» **WHAT YOU NEED TO DO**: Exact reproduction required: the lines below from the line with "w_in: float32 [1, 1024, 1536]" to the line with "norm_ffn_g: float32 [1, 1024]", both ends included, and no others.
***** DATA SHOWN *****
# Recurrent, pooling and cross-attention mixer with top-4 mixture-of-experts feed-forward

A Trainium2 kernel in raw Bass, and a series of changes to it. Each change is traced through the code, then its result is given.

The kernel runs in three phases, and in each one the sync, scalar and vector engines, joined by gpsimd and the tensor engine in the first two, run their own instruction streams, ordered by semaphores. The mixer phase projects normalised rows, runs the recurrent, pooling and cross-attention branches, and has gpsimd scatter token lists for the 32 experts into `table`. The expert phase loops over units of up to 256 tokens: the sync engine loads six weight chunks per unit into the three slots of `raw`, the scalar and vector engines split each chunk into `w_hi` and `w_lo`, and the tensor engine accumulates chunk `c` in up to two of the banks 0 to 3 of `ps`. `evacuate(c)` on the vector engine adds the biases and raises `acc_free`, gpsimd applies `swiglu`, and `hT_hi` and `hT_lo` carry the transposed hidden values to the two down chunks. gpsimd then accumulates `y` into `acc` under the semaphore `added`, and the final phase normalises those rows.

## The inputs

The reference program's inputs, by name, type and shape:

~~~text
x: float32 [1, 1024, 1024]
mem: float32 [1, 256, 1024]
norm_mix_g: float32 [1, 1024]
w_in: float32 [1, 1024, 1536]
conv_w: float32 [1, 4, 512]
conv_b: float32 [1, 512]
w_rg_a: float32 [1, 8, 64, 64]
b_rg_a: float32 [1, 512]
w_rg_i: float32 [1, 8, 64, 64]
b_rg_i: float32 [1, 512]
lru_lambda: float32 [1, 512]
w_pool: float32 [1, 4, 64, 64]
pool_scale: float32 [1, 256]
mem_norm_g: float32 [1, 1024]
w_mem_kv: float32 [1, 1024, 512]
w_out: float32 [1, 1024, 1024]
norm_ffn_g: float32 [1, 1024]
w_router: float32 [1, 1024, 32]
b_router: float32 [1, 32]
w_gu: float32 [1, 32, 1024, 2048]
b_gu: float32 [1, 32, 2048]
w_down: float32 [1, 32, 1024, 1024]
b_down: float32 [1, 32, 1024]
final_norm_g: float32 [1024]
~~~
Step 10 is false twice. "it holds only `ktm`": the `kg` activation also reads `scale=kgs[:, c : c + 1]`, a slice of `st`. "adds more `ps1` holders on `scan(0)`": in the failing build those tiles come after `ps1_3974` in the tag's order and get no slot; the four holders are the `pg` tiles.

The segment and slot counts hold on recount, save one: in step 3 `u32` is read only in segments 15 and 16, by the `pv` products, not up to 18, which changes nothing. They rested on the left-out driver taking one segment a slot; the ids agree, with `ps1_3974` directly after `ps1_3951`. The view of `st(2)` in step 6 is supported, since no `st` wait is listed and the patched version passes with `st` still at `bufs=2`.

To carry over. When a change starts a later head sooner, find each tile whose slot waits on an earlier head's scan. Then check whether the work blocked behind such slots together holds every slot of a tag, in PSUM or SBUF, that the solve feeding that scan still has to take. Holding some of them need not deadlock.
*****
» **EXERCISE OUTPUT**:
w_in: float32 [1, 1024, 1536]
conv_w: float32 [1, 4, 512]
conv_b: float32 [1, 512]
w_rg_a: float32 [1, 8, 64, 64]
b_rg_a: float32 [1, 512]
w_rg_i: float32 [1, 8, 64, 64]
b_rg_i: float32 [1, 512]
lru_lambda: float32 [1, 512]
w_pool: float32 [1, 4, 64, 64]
pool_scale: float32 [1, 256]
mem_norm_g: float32 [1, 1024]
w_mem_kv: float32 [1, 1024, 512]
w_out: float32 [1, 1024, 1024]
norm_ffn_g: float32 [1, 1024]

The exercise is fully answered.